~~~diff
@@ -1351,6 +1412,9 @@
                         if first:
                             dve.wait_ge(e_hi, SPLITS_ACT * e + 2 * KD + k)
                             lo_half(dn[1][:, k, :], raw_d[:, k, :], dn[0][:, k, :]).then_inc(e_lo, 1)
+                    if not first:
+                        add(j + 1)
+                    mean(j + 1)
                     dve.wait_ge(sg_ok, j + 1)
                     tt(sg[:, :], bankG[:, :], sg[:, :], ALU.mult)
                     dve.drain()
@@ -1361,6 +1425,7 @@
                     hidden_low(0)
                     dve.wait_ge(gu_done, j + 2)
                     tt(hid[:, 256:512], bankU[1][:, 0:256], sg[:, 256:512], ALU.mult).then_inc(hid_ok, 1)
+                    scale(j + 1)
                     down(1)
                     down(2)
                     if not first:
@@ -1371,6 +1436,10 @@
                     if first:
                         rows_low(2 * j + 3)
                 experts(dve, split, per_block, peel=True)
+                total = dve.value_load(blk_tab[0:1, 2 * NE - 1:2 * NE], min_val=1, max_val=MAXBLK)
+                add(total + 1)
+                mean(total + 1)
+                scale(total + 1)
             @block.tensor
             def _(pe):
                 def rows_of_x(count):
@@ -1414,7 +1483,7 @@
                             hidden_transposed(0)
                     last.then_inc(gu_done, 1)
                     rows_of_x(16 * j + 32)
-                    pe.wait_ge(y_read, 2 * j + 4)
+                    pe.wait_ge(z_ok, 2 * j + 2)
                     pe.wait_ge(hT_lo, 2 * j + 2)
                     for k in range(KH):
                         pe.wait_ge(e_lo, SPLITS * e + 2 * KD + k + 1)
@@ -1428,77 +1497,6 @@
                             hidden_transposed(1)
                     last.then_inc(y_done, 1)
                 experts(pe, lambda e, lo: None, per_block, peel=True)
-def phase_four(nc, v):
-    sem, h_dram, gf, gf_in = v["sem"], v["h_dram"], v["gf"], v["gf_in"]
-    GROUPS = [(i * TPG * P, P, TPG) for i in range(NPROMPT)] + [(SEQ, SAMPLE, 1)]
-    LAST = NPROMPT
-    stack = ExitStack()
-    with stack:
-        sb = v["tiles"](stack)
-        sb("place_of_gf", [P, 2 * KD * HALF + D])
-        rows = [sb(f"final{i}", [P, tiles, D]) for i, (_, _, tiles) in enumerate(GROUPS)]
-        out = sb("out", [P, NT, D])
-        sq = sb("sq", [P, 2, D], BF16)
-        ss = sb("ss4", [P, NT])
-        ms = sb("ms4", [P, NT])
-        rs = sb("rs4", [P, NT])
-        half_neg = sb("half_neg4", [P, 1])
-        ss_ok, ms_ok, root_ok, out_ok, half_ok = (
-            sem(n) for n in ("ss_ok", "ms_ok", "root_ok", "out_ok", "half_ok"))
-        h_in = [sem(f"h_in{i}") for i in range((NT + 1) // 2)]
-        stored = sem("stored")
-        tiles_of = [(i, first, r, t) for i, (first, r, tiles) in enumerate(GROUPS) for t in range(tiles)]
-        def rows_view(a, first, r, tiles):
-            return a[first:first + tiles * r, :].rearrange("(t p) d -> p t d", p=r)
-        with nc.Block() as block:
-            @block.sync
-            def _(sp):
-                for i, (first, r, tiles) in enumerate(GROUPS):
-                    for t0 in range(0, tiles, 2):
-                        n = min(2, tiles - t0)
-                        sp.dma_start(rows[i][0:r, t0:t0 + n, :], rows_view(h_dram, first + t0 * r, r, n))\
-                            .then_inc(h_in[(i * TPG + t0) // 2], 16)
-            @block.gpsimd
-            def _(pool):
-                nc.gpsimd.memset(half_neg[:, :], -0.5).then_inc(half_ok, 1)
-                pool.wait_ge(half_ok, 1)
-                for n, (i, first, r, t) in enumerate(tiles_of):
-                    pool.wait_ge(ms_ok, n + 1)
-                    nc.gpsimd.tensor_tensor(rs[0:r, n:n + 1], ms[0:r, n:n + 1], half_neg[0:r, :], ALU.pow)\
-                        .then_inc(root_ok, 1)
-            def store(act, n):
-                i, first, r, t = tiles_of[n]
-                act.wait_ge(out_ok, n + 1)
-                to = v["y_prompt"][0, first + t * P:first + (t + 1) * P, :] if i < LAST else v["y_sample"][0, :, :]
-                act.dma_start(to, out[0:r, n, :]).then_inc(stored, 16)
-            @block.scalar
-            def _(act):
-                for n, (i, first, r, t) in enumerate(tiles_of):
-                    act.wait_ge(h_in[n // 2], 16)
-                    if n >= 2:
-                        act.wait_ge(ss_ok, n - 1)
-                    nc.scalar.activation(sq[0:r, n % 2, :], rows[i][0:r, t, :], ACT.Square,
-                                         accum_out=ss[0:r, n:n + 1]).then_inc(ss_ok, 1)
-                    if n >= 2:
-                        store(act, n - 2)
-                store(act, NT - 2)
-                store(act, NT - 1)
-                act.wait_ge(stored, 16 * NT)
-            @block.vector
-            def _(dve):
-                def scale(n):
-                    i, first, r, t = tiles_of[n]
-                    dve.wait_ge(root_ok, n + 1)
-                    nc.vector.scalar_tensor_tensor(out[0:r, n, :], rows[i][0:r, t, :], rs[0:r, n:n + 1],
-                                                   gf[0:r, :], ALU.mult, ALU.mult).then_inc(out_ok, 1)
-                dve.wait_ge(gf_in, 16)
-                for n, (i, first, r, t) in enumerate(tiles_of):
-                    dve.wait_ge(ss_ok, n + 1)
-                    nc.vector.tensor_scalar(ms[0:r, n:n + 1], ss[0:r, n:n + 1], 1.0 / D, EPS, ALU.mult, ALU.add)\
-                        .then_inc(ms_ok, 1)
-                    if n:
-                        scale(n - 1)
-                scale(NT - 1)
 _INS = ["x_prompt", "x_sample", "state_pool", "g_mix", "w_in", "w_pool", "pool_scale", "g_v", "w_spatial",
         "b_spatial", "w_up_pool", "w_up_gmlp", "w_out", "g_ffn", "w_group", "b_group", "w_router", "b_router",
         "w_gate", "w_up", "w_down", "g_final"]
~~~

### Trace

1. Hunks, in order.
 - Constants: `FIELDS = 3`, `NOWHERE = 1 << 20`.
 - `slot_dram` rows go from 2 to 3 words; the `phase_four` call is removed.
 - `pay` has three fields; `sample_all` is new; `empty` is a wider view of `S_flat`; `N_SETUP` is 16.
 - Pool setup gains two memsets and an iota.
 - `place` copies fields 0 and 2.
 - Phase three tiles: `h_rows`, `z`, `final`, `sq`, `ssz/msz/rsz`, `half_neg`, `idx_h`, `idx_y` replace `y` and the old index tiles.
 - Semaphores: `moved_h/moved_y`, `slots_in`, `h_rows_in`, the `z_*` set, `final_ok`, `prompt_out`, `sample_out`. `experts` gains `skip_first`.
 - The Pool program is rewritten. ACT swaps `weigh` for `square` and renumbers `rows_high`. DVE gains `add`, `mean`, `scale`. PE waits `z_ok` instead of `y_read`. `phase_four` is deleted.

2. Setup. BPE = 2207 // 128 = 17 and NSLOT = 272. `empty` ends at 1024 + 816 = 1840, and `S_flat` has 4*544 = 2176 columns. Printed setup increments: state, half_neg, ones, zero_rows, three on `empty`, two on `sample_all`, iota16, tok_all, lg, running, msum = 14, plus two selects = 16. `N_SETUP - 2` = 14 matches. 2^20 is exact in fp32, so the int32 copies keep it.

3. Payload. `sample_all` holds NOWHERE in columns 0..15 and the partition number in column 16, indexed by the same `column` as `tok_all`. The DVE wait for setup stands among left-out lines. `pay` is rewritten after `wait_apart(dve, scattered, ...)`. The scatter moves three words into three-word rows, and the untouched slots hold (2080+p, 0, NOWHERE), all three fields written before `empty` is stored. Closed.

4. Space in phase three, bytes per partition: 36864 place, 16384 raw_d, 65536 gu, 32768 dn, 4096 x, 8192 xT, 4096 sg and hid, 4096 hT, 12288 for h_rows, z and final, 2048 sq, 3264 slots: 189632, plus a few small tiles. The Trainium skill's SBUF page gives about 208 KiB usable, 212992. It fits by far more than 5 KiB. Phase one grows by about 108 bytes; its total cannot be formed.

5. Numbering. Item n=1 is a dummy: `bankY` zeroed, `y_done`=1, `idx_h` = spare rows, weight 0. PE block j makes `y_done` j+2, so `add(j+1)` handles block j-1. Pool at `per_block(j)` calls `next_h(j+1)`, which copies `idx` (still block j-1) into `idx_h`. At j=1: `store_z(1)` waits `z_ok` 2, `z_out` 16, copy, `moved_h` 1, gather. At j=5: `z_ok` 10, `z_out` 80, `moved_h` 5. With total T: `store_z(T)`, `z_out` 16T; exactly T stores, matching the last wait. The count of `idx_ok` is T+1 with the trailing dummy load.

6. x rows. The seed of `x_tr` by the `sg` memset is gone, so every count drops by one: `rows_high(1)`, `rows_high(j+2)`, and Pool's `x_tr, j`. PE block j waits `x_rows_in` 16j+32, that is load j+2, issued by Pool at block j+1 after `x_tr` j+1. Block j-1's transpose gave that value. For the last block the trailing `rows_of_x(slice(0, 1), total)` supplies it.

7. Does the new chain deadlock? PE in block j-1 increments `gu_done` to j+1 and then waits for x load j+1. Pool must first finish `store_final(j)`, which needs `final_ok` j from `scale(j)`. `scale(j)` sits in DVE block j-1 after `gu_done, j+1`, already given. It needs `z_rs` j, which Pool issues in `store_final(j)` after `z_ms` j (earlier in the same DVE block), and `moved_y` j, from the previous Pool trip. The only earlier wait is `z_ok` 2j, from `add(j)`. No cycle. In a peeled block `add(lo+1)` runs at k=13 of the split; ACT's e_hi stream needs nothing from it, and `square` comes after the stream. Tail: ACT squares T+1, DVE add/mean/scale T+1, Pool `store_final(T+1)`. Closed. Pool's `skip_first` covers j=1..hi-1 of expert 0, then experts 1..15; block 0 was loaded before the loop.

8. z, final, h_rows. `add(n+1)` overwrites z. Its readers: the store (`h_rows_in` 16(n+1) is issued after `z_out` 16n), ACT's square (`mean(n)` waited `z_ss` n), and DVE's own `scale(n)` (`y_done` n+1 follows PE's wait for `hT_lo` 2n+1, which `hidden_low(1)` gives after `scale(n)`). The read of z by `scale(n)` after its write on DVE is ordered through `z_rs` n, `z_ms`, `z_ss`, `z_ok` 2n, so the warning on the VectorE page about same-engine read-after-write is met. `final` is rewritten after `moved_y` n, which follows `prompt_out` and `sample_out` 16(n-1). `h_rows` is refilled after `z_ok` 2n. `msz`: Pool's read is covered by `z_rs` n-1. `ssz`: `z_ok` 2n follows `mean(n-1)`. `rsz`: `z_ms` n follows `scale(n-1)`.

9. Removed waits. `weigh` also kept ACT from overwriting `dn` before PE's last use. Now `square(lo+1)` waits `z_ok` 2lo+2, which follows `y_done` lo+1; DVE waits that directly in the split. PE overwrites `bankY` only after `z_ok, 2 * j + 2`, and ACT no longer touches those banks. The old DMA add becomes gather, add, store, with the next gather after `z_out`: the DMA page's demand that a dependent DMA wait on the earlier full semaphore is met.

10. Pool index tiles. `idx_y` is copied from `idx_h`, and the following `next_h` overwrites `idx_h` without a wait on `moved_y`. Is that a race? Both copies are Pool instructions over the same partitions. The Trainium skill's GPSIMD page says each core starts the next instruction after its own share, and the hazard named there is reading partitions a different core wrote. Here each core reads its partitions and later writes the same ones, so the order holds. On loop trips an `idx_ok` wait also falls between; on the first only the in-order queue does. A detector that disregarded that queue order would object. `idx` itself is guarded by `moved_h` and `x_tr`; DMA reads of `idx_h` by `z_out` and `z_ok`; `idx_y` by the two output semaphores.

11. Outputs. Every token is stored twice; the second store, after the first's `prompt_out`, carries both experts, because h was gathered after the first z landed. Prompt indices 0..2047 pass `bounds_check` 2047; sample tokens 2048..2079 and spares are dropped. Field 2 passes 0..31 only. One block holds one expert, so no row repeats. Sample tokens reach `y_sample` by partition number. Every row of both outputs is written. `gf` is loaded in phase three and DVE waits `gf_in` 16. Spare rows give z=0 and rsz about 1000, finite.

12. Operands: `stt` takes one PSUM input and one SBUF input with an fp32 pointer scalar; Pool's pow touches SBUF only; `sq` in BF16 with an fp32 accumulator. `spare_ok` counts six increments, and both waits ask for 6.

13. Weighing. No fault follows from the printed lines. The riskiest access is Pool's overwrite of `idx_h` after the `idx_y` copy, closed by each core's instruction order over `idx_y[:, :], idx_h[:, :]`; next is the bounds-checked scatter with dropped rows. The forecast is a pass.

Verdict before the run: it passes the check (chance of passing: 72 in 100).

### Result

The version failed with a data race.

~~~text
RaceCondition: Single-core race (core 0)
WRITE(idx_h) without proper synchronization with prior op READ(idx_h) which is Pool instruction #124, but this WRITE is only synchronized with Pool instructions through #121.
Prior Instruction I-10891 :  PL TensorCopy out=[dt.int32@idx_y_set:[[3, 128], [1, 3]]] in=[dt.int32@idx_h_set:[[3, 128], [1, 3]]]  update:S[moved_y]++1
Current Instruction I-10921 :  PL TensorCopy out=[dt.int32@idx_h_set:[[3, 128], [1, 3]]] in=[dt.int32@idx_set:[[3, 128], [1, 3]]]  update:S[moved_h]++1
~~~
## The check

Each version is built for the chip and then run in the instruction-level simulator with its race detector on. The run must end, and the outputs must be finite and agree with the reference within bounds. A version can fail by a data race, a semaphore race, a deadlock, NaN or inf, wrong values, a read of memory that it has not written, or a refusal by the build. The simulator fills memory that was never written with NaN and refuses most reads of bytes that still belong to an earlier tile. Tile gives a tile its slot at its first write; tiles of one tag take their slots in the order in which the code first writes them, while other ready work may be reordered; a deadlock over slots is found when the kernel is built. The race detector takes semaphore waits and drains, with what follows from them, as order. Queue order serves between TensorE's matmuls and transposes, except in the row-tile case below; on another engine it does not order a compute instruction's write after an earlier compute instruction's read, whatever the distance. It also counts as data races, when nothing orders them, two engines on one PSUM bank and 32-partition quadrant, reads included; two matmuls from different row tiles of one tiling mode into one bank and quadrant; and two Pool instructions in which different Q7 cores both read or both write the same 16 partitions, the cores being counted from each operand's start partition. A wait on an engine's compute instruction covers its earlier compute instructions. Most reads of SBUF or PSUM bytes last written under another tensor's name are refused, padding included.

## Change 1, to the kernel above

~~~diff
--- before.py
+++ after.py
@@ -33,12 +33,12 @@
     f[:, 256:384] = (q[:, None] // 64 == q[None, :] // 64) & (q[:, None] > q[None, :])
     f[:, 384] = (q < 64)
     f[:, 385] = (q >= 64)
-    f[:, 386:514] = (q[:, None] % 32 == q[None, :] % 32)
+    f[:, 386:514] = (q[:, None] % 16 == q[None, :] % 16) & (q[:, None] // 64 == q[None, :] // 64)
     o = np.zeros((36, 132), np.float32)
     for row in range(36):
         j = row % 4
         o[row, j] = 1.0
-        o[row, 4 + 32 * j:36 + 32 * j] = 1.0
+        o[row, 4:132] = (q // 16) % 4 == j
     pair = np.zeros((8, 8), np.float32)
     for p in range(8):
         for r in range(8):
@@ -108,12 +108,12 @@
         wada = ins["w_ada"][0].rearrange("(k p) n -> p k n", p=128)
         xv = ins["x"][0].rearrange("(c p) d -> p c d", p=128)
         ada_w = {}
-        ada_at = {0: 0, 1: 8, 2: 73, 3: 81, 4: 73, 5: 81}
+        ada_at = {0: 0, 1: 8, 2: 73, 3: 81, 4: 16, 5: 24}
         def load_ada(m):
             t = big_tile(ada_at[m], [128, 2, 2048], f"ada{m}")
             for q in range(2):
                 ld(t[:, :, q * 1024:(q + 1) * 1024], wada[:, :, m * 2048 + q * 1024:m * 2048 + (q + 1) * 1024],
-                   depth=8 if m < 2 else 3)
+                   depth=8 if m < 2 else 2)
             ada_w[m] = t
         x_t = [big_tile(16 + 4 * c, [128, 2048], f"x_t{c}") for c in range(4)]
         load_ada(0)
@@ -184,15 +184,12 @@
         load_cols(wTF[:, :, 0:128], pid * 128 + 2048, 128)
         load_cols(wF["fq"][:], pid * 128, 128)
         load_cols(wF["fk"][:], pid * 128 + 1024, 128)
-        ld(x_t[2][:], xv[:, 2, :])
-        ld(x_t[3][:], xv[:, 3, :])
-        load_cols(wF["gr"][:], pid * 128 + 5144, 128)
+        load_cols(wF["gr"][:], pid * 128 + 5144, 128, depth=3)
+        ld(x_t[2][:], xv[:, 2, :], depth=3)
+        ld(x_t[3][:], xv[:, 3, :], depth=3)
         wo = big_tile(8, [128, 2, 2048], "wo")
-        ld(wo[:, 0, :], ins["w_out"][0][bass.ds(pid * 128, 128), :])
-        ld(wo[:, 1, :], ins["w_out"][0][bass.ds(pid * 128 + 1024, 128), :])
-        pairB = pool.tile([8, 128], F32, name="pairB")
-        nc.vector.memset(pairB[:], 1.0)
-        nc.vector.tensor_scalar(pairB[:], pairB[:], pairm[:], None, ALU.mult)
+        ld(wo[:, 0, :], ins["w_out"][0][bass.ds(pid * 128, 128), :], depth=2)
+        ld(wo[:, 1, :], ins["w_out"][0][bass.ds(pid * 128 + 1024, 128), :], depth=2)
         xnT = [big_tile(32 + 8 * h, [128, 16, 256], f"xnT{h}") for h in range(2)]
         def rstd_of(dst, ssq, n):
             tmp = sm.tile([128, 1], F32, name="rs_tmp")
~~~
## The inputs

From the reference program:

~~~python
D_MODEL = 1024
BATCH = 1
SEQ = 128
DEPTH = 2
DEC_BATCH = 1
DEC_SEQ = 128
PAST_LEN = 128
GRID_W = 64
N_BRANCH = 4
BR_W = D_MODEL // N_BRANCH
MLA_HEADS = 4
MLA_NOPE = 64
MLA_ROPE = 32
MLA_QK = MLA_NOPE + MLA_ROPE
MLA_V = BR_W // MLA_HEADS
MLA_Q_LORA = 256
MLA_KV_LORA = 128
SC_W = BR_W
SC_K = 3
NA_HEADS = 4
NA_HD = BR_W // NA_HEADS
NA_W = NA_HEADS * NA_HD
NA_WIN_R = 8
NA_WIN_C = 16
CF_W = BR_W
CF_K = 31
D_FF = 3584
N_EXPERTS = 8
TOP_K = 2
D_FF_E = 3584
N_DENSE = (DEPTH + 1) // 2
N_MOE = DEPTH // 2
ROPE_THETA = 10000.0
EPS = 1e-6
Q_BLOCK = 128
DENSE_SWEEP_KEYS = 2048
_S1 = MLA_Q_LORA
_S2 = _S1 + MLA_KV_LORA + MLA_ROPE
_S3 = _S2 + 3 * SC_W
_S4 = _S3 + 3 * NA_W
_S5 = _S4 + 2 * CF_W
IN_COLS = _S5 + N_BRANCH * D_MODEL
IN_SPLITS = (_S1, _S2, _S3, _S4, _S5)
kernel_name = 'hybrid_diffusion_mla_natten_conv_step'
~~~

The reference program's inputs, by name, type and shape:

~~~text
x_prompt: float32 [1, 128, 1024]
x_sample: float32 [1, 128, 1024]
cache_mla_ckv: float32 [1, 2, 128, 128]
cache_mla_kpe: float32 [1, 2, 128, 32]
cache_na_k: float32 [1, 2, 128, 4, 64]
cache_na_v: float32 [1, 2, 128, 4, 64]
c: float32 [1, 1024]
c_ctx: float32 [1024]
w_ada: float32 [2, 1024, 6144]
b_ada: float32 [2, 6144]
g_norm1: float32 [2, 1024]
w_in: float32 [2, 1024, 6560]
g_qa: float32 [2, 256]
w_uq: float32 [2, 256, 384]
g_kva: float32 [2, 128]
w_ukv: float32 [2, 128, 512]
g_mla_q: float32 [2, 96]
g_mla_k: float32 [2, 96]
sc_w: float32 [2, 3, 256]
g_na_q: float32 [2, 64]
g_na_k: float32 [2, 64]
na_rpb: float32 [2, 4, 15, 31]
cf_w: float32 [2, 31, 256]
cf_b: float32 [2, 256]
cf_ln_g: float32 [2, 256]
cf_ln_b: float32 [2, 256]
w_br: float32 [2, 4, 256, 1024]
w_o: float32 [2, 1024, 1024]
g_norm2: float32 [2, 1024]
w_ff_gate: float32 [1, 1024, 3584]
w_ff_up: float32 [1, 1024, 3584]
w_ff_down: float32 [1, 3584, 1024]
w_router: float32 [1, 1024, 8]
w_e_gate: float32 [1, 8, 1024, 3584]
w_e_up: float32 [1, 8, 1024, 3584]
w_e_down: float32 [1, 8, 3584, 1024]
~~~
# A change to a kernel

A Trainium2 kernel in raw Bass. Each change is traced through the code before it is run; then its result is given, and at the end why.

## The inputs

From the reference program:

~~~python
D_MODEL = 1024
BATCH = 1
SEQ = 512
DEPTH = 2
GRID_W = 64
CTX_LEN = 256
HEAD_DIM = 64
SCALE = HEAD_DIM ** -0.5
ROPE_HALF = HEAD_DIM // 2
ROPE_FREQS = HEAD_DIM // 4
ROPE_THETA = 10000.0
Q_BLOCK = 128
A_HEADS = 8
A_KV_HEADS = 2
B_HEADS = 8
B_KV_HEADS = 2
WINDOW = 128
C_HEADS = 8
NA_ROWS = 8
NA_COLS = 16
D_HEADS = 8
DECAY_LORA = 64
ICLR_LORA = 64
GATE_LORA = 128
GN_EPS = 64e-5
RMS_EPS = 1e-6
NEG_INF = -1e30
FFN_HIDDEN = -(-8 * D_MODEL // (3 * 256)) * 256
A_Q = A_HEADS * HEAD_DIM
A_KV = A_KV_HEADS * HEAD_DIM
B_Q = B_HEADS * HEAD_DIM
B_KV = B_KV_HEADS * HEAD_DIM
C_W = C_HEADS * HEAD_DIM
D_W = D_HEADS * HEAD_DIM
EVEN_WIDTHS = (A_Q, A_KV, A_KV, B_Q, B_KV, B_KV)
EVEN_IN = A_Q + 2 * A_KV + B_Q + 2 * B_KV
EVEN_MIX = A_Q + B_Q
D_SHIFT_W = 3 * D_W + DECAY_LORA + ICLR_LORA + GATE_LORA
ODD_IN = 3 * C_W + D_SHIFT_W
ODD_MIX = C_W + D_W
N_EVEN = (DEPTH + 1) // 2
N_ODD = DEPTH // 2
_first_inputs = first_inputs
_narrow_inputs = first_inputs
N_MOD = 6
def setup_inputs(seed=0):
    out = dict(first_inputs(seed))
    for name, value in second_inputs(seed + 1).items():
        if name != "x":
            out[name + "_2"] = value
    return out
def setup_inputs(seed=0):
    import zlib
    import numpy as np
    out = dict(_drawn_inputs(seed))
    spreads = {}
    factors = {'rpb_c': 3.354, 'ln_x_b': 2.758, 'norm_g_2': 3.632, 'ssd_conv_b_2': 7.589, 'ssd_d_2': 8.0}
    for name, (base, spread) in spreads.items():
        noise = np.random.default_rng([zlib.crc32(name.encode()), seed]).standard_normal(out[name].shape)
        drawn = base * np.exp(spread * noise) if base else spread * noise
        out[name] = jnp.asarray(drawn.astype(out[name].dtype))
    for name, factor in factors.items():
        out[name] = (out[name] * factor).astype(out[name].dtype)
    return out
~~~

◆ **YOUR ASSIGNMENT**: The answer must be every line from the records above that contains the word "gains", copied out.

◆ **TASK RESULT**:
 - Pool setup gains two memsets and an iota.
 - Semaphores: `moved_h/moved_y`, `slots_in`, `h_rows_in`, the `z_*` set, `final_ok`, `prompt_out`, `sample_out`. `experts` gains `skip_first`.
 - The Pool program is rewritten. ACT swaps `weigh` for `square` and renumbers `rows_high`. DVE gains `add`, `mean`, `scale`. PE waits `z_ok` instead of `y_read`. `phase_four` is deleted.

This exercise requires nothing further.